Copy exactly the lines from the first line of the records below through the line containing "n(ks[8], (L, RNN_HEADS, RNN_BLOCK, RNN_BLOCK), jnp.float32)", including both, and nothing else.
• • •
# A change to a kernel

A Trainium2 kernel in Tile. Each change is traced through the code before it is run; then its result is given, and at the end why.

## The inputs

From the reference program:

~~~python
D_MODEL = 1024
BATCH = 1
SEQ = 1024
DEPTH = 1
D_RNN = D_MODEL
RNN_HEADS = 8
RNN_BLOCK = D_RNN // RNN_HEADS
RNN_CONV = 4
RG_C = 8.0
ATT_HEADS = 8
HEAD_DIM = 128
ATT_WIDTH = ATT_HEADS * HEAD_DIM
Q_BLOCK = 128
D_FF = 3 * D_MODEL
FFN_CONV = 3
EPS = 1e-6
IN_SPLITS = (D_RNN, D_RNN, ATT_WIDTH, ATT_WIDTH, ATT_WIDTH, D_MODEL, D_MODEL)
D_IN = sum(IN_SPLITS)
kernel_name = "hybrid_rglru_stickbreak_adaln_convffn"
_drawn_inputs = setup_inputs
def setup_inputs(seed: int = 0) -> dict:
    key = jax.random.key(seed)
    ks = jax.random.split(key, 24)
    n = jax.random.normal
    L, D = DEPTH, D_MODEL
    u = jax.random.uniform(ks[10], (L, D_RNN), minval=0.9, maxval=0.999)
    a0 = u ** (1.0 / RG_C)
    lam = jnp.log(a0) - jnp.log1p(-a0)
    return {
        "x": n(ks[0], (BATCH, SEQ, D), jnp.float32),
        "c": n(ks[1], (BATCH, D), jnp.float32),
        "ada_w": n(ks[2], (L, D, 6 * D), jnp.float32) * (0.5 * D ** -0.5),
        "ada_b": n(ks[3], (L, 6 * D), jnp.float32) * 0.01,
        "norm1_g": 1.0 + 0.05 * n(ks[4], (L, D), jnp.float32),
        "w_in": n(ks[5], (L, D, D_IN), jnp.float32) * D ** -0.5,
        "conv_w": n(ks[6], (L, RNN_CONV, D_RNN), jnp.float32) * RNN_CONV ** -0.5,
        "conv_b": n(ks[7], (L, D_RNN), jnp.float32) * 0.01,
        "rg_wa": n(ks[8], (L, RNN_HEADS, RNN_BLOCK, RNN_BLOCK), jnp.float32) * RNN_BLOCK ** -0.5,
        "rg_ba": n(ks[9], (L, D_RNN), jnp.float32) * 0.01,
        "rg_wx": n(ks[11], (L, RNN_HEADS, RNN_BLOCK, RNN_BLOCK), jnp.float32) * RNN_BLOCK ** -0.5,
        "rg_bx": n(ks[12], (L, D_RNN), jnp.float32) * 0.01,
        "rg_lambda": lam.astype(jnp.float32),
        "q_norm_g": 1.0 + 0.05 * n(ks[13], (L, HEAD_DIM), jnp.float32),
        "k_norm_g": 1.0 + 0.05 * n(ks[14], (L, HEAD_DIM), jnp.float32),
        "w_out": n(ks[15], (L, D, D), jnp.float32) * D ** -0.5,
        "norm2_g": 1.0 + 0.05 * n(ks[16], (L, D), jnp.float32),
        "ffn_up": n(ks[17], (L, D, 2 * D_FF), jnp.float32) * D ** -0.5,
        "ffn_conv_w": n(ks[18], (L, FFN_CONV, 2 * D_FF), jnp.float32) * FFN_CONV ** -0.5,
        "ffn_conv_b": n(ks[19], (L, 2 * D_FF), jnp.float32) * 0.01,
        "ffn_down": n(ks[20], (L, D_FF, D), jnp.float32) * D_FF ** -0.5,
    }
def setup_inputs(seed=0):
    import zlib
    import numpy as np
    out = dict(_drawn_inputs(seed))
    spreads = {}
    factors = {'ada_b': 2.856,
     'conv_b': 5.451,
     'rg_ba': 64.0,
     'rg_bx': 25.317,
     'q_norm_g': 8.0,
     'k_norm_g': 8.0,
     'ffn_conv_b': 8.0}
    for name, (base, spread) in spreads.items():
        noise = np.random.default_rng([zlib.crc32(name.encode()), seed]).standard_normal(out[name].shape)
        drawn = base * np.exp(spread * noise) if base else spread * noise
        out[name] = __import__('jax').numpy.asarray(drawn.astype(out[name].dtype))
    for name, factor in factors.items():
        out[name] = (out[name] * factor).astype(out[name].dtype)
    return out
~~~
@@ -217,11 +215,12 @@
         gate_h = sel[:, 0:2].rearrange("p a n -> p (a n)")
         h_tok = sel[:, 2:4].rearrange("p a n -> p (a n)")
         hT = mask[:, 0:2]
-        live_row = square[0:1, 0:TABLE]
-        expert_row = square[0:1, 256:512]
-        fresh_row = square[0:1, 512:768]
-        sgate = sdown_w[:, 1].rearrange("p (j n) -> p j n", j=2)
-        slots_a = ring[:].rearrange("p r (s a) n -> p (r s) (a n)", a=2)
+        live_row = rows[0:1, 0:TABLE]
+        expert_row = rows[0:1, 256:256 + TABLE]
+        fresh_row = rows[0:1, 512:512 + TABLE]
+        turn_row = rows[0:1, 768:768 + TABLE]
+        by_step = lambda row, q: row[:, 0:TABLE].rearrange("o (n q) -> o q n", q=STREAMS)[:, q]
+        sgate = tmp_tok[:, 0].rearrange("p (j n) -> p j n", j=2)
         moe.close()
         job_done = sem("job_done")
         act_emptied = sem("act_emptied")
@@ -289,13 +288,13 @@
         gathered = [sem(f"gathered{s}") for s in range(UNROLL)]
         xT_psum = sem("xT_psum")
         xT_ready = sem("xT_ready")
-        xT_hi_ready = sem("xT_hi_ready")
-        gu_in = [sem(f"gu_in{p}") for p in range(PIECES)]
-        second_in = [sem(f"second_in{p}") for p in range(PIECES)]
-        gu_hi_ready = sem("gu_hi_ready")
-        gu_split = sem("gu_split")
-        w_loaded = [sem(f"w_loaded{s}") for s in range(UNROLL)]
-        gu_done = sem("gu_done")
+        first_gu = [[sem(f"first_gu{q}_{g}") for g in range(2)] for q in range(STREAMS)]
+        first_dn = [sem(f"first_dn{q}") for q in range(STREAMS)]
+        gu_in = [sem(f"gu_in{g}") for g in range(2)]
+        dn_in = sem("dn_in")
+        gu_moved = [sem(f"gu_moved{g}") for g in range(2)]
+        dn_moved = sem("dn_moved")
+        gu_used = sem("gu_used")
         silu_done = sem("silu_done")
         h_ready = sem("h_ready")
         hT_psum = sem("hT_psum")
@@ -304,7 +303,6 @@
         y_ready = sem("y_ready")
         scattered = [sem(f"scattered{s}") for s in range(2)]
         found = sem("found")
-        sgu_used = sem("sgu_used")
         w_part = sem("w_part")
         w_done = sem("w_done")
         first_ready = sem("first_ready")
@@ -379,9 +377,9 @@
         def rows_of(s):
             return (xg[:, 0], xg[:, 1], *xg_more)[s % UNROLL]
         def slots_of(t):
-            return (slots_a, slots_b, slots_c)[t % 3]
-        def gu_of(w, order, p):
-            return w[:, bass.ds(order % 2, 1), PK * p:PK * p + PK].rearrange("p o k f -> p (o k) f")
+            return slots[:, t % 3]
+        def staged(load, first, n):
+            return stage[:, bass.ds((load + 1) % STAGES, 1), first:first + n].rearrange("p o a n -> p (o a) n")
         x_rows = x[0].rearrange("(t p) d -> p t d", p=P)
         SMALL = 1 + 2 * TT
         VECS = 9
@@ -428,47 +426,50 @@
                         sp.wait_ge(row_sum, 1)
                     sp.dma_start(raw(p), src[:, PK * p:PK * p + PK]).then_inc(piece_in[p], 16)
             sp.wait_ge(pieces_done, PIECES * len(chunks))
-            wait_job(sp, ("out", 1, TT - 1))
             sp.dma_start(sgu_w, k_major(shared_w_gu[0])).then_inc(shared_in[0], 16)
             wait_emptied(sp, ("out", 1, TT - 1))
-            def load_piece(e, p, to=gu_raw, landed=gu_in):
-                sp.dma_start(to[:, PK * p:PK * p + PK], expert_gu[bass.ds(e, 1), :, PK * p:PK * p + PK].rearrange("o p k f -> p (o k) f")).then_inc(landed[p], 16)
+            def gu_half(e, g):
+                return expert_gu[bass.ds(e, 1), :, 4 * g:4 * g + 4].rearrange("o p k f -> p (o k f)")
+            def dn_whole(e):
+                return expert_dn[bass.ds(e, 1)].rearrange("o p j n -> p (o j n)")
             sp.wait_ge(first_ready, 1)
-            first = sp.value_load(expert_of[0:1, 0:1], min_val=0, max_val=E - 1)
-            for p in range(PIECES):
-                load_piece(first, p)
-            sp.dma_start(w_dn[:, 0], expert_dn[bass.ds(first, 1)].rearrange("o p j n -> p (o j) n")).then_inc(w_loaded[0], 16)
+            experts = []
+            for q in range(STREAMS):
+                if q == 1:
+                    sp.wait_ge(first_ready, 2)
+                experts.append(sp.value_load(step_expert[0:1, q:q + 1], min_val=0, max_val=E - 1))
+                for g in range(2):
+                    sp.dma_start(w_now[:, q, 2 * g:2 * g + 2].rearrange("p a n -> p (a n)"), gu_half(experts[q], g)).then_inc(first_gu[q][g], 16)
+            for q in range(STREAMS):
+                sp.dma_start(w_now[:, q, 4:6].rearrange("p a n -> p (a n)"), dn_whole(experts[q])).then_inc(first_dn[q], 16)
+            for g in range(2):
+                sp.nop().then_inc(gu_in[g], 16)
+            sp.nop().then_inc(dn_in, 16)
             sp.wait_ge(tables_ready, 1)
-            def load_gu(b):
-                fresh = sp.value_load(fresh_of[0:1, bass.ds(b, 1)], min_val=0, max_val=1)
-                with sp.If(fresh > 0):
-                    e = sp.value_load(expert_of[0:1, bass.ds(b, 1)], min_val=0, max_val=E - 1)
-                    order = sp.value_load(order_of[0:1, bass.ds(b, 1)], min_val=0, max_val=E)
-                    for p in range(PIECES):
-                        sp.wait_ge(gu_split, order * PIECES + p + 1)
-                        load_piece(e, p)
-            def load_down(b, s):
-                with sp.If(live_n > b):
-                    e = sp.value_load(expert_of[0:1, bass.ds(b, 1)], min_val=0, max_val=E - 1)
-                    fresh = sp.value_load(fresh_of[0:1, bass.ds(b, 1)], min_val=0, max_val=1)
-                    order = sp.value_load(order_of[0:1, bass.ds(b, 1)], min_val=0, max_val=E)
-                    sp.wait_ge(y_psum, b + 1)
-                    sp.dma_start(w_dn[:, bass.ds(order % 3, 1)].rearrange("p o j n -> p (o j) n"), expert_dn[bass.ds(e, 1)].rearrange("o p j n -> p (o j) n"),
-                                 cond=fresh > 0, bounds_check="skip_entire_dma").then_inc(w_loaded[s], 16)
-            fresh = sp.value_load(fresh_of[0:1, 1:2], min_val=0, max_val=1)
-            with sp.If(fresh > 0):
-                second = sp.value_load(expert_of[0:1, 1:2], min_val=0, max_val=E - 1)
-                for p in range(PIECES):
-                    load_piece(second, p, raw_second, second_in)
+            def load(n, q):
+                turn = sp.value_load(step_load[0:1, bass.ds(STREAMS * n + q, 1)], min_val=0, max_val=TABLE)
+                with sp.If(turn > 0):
• • •
## Final answer
# A change to a kernel

A Trainium2 kernel in Tile. Each change is traced through the code before it is run; then its result is given, and at the end why.

## The inputs

From the reference program:

~~~python
D_MODEL = 1024
BATCH = 1
SEQ = 1024
DEPTH = 1
D_RNN = D_MODEL
RNN_HEADS = 8
RNN_BLOCK = D_RNN // RNN_HEADS
RNN_CONV = 4
RG_C = 8.0
ATT_HEADS = 8
HEAD_DIM = 128
ATT_WIDTH = ATT_HEADS * HEAD_DIM
Q_BLOCK = 128
D_FF = 3 * D_MODEL
FFN_CONV = 3
EPS = 1e-6
IN_SPLITS = (D_RNN, D_RNN, ATT_WIDTH, ATT_WIDTH, ATT_WIDTH, D_MODEL, D_MODEL)
D_IN = sum(IN_SPLITS)
kernel_name = "hybrid_rglru_stickbreak_adaln_convffn"
_drawn_inputs = setup_inputs
def setup_inputs(seed: int = 0) -> dict:
    key = jax.random.key(seed)
    ks = jax.random.split(key, 24)
    n = jax.random.normal
    L, D = DEPTH, D_MODEL
    u = jax.random.uniform(ks[10], (L, D_RNN), minval=0.9, maxval=0.999)
    a0 = u ** (1.0 / RG_C)
    lam = jnp.log(a0) - jnp.log1p(-a0)
    return {
        "x": n(ks[0], (BATCH, SEQ, D), jnp.float32),
        "c": n(ks[1], (BATCH, D), jnp.float32),
        "ada_w": n(ks[2], (L, D, 6 * D), jnp.float32) * (0.5 * D ** -0.5),
        "ada_b": n(ks[3], (L, 6 * D), jnp.float32) * 0.01,
        "norm1_g": 1.0 + 0.05 * n(ks[4], (L, D), jnp.float32),
        "w_in": n(ks[5], (L, D, D_IN), jnp.float32) * D ** -0.5,
        "conv_w": n(ks[6], (L, RNN_CONV, D_RNN), jnp.float32) * RNN_CONV ** -0.5,
        "conv_b": n(ks[7], (L, D_RNN), jnp.float32) * 0.01,
        "rg_wa": n(ks[8], (L, RNN_HEADS, RNN_BLOCK, RNN_BLOCK), jnp.float32) * RNN_BLOCK ** -0.5,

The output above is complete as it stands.